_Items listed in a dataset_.
::::::::
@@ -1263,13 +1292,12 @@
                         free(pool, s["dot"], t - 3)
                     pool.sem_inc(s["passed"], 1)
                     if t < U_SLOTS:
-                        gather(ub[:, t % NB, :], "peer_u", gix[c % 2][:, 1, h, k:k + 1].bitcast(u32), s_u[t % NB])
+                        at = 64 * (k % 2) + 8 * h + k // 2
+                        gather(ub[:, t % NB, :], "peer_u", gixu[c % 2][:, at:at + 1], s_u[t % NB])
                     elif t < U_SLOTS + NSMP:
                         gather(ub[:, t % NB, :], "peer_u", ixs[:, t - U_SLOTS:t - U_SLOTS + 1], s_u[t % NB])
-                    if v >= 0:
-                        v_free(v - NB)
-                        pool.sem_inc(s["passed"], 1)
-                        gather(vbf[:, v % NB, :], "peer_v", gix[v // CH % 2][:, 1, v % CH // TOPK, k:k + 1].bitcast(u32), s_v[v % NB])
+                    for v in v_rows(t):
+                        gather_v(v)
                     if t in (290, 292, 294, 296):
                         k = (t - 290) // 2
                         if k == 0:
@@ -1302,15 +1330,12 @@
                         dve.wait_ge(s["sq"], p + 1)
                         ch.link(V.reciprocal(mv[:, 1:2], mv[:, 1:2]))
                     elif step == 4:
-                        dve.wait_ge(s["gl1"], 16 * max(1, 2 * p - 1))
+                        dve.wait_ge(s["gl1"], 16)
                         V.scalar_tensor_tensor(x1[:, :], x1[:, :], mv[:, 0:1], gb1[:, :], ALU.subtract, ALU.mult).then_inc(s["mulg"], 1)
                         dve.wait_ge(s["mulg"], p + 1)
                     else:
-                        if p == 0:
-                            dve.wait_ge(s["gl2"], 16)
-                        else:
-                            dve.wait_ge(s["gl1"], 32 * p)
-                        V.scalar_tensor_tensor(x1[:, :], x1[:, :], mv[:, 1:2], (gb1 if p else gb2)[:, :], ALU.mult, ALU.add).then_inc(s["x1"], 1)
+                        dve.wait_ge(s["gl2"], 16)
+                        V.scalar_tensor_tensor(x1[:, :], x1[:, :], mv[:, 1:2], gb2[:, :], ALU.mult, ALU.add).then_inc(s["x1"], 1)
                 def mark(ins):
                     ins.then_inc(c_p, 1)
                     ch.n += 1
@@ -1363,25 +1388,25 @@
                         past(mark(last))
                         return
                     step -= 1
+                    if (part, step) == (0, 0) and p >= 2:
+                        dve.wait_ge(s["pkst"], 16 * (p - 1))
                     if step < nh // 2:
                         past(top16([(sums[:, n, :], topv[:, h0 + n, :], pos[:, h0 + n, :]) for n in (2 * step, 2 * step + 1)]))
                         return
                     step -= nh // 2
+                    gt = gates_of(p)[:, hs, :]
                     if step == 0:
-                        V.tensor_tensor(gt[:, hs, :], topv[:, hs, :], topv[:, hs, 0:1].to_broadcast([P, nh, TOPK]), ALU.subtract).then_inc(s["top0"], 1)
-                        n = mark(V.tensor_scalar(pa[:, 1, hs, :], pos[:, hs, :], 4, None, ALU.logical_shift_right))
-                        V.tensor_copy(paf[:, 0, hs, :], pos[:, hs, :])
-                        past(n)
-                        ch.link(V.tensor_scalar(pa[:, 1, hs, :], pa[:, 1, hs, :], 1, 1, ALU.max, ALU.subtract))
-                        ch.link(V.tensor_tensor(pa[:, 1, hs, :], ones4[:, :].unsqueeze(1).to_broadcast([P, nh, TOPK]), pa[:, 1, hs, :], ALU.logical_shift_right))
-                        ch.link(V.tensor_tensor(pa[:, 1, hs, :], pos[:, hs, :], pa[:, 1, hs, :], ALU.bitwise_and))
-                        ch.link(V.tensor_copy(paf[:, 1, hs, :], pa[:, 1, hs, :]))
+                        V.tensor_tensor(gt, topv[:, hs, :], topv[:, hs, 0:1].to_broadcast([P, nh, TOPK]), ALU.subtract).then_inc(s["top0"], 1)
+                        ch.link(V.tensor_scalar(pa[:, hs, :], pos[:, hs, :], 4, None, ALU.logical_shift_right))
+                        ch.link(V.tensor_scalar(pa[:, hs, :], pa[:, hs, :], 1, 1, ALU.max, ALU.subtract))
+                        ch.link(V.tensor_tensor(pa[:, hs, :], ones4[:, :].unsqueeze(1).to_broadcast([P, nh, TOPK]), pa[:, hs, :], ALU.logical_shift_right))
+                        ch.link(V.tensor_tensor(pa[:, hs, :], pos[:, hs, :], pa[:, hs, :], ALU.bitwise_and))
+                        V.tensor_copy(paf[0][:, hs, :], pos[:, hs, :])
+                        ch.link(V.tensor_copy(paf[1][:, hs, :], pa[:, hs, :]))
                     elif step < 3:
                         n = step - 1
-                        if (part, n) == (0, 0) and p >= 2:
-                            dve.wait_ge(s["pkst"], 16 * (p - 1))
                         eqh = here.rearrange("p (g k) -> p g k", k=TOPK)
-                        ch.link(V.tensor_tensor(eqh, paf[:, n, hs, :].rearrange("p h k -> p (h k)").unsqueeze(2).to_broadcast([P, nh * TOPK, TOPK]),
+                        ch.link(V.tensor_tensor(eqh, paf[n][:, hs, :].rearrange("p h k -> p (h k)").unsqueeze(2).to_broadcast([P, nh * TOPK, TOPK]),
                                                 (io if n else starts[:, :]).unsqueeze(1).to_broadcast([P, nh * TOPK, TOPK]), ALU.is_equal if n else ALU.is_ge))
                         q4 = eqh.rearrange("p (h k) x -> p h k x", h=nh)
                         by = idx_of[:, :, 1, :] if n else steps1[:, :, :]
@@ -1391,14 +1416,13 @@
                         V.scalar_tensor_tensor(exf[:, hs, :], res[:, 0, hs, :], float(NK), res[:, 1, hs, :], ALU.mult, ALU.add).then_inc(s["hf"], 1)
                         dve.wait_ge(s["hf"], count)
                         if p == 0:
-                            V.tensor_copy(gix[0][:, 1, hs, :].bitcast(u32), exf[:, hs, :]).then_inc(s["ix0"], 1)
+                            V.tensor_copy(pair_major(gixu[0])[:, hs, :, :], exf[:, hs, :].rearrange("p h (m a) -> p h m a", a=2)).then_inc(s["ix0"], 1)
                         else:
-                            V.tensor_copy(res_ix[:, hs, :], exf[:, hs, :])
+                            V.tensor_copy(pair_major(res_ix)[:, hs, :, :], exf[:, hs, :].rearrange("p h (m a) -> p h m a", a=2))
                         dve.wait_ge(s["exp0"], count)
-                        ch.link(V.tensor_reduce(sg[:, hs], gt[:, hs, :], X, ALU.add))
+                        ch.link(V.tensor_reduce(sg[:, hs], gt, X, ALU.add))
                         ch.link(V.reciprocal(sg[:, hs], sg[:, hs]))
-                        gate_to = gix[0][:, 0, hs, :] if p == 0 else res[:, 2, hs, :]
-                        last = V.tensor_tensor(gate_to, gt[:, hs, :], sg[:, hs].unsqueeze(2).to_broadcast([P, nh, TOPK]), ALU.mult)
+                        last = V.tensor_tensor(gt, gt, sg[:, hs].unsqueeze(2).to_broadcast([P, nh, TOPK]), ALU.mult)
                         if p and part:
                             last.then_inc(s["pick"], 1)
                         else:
::::::::
_PROBLEM_.
Give again, exactly as written, every line from the first one above through the line that has "U_SLOTS + 1], s_u[t % NB])" in it.

_OUTPUT FOR THIS EXERCISE_.
@@ -1263,13 +1292,12 @@
                         free(pool, s["dot"], t - 3)
                     pool.sem_inc(s["passed"], 1)
                     if t < U_SLOTS:
-                        gather(ub[:, t % NB, :], "peer_u", gix[c % 2][:, 1, h, k:k + 1].bitcast(u32), s_u[t % NB])
+                        at = 64 * (k % 2) + 8 * h + k // 2
+                        gather(ub[:, t % NB, :], "peer_u", gixu[c % 2][:, at:at + 1], s_u[t % NB])
                     elif t < U_SLOTS + NSMP:
                         gather(ub[:, t % NB, :], "peer_u", ixs[:, t - U_SLOTS:t - U_SLOTS + 1], s_u[t % NB])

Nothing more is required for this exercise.